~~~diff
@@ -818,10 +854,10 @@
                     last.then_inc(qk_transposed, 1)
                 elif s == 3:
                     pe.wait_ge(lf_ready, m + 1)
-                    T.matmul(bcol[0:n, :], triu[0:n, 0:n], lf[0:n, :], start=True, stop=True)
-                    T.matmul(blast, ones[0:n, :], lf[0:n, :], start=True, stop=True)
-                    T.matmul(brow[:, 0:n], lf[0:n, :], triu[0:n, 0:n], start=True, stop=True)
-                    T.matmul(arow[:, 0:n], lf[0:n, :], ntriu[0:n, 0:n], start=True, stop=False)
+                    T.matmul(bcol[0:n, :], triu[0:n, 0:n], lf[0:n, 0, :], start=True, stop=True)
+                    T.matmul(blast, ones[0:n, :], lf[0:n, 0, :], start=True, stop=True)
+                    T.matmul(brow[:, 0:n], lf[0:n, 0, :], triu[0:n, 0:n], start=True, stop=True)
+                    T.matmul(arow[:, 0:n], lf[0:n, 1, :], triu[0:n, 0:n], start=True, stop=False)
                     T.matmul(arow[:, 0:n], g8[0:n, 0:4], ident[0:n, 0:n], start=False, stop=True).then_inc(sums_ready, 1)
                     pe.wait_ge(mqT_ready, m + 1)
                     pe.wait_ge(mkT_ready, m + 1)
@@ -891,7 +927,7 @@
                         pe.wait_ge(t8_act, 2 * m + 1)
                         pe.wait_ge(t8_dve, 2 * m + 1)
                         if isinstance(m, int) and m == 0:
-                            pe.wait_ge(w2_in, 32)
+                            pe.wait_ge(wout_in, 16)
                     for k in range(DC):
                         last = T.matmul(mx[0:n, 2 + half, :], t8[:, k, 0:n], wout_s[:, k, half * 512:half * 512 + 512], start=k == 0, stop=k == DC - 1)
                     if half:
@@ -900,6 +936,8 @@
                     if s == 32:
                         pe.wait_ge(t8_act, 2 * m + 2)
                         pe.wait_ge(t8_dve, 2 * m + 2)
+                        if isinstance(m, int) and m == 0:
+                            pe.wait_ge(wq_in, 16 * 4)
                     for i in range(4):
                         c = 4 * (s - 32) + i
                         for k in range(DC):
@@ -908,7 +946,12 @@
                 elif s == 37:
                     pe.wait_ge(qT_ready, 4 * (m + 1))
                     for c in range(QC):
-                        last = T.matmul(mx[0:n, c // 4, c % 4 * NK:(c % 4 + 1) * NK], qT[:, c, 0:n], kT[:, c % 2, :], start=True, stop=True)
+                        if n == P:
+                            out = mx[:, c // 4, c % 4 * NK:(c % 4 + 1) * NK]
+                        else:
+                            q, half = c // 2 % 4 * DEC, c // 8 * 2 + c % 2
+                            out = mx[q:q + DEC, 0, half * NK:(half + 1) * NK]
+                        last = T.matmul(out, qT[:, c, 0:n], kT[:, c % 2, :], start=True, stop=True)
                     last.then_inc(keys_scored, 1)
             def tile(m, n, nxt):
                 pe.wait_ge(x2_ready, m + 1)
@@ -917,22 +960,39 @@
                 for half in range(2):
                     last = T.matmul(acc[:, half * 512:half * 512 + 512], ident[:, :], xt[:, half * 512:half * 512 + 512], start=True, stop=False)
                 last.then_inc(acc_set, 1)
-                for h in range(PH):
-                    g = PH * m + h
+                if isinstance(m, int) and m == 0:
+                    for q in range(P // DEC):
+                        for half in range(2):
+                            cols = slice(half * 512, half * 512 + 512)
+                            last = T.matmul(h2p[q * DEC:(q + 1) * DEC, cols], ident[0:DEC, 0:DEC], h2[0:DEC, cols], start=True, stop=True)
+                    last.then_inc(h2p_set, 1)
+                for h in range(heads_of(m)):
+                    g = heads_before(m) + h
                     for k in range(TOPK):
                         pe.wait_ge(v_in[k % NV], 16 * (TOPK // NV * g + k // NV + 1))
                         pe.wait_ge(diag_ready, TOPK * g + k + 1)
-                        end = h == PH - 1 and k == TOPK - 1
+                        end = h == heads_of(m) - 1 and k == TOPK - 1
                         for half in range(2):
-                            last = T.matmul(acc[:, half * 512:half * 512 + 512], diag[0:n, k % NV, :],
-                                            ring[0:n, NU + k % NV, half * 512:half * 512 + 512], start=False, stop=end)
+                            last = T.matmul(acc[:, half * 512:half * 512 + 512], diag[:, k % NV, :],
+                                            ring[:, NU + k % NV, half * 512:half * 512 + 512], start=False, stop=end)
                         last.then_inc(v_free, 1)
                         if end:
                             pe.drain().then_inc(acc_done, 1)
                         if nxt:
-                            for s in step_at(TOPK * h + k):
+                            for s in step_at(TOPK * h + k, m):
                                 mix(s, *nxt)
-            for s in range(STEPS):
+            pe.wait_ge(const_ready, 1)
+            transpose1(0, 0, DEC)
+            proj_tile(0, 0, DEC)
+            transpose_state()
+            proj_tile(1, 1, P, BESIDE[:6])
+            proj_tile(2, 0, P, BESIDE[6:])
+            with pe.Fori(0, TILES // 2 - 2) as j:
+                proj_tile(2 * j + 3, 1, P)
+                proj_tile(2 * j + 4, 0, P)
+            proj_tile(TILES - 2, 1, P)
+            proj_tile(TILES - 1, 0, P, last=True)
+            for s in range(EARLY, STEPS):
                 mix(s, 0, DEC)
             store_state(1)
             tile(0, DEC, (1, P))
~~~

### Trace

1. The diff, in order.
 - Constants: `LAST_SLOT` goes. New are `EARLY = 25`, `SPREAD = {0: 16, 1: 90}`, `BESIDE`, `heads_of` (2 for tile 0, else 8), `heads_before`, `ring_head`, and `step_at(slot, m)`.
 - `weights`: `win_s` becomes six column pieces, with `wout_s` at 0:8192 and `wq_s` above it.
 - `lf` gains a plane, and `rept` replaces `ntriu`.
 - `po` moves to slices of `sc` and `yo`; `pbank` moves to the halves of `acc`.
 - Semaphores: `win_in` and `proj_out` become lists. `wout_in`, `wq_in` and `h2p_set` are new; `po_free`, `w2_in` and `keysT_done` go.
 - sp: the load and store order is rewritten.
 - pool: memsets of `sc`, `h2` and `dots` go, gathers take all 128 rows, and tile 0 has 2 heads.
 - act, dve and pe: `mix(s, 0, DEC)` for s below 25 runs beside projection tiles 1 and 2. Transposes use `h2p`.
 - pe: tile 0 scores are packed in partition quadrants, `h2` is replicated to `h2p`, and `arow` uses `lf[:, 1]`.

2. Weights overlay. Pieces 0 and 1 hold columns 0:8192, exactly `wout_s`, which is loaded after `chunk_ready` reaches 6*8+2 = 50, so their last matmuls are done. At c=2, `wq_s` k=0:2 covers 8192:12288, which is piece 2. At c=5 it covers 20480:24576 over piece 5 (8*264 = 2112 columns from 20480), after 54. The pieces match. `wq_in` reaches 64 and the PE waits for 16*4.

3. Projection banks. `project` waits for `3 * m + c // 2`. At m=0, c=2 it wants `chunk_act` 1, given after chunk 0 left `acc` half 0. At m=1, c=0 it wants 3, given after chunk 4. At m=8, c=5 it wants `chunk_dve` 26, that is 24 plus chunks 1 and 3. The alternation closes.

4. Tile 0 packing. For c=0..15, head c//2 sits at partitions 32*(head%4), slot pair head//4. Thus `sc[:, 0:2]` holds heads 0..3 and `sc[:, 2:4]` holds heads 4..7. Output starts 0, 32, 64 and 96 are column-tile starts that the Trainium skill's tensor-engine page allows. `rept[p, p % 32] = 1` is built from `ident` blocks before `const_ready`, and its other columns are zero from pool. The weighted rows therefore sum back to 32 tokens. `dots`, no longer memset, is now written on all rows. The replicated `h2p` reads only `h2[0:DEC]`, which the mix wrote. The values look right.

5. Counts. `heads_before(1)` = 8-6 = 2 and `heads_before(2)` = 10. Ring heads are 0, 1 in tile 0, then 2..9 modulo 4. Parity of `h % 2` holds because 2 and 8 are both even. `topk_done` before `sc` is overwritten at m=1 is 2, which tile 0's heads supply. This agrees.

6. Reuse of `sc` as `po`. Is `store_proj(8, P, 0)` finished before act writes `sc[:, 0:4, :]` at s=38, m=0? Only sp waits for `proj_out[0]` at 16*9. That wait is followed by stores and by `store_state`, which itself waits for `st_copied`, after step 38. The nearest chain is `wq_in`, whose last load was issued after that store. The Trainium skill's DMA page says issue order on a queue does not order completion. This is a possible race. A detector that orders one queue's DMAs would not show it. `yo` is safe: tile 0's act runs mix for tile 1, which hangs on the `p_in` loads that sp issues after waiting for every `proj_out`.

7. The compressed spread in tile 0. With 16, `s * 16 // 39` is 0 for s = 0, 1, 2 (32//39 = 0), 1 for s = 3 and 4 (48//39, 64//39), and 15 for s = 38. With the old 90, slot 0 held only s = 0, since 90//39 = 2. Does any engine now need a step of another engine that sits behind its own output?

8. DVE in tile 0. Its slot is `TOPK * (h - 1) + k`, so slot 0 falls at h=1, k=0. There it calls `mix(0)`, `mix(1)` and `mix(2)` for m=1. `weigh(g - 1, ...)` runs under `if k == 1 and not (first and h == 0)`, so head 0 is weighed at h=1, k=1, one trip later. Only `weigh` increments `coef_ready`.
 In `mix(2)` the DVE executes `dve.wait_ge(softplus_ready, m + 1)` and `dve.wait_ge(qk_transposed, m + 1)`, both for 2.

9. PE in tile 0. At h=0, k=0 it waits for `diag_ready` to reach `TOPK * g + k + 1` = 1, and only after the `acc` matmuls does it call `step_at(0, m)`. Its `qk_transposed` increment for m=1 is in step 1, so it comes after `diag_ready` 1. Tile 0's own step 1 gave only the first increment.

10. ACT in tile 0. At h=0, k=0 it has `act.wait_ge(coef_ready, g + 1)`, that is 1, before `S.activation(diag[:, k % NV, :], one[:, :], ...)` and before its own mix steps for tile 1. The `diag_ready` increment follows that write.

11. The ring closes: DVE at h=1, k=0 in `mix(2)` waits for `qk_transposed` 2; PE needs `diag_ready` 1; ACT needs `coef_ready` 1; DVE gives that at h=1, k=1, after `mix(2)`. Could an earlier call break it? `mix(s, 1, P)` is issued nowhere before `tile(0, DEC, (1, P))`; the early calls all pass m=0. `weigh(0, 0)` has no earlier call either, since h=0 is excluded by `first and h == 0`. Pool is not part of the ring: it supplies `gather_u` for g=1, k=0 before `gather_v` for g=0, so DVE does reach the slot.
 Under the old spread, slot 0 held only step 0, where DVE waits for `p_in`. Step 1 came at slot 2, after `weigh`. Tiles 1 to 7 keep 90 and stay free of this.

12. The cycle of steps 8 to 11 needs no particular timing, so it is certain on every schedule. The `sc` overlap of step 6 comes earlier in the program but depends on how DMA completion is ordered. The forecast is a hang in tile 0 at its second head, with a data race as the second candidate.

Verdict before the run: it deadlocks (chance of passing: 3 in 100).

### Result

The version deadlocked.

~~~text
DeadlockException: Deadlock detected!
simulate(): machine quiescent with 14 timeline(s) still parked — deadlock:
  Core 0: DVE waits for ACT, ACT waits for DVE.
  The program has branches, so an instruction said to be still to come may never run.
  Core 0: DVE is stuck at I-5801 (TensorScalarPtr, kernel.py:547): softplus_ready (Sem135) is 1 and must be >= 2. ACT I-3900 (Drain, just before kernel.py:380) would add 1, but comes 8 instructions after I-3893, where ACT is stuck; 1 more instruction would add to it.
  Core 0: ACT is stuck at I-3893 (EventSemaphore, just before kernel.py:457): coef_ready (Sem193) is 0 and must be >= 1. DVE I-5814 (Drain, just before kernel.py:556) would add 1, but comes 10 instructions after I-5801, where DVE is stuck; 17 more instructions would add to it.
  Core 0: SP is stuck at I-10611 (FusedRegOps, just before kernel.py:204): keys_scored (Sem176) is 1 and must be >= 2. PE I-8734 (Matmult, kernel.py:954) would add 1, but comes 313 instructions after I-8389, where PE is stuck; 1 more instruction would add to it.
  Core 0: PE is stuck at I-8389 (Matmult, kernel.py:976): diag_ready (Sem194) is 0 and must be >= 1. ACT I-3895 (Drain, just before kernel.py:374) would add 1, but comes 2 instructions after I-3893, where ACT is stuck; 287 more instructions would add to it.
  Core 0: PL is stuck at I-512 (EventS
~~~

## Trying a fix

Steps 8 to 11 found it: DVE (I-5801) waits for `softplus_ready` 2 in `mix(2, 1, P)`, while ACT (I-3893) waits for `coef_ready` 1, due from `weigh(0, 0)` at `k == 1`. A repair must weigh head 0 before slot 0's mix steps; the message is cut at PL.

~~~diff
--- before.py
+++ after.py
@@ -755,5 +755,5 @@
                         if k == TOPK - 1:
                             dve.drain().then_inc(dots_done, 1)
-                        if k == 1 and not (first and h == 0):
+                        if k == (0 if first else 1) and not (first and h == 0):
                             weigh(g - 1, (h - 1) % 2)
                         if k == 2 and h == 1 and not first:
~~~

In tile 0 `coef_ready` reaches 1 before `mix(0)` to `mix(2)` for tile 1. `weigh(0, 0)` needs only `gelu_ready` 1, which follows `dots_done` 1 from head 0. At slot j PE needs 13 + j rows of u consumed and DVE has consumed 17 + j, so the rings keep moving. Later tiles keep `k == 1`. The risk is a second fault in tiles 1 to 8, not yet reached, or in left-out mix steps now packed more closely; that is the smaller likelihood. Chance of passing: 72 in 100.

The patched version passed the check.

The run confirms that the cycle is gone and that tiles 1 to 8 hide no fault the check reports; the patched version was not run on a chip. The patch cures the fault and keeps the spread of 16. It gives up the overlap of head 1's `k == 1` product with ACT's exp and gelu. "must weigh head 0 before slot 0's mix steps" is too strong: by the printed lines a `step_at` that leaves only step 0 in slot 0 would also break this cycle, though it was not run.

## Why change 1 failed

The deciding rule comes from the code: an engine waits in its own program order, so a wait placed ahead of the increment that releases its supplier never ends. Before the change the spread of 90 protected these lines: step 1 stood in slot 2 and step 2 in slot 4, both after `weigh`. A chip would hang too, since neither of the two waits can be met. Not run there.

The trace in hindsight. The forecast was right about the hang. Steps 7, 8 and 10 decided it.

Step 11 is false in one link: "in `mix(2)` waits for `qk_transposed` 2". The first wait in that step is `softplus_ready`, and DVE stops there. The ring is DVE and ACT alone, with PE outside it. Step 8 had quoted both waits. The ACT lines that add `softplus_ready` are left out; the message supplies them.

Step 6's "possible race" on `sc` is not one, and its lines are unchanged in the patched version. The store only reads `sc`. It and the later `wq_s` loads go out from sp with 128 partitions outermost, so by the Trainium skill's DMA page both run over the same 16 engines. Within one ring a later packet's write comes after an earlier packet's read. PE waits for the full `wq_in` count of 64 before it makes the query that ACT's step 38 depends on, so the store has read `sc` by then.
________________________
TASK DIRECTIONS:
Out of the material above, gather each line where "closes" appears.

WRITTEN ANSWER:
3. Projection banks. `project` waits for `3 * m + c // 2`. At m=0, c=2 it wants `chunk_act` 1, given after chunk 0 left `acc` half 0. At m=1, c=0 it wants 3, given after chunk 4. At m=8, c=5 it wants `chunk_dve` 26, that is 24 plus chunks 1 and 3. The alternation closes.
11. The ring closes: DVE at h=1, k=0 in `mix(2)` waits for `qk_transposed` 2; PE needs `diag_ready` 1; ACT needs `coef_ready` 1; DVE gives that at h=1, k=1, after `mix(2)`. Could an earlier call break it? `mix(s, 1, P)` is issued nowhere before `tile(0, DEC, (1, P))`; the early calls all pass m=0. `weigh(0, 0)` has no earlier call either, since h=0 is excluded by `first and h == 0`. Pool is not part of the ring: it supplies `gather_u` for g=1, k=0 before `gather_v` for g=0, so DVE does reach the slot.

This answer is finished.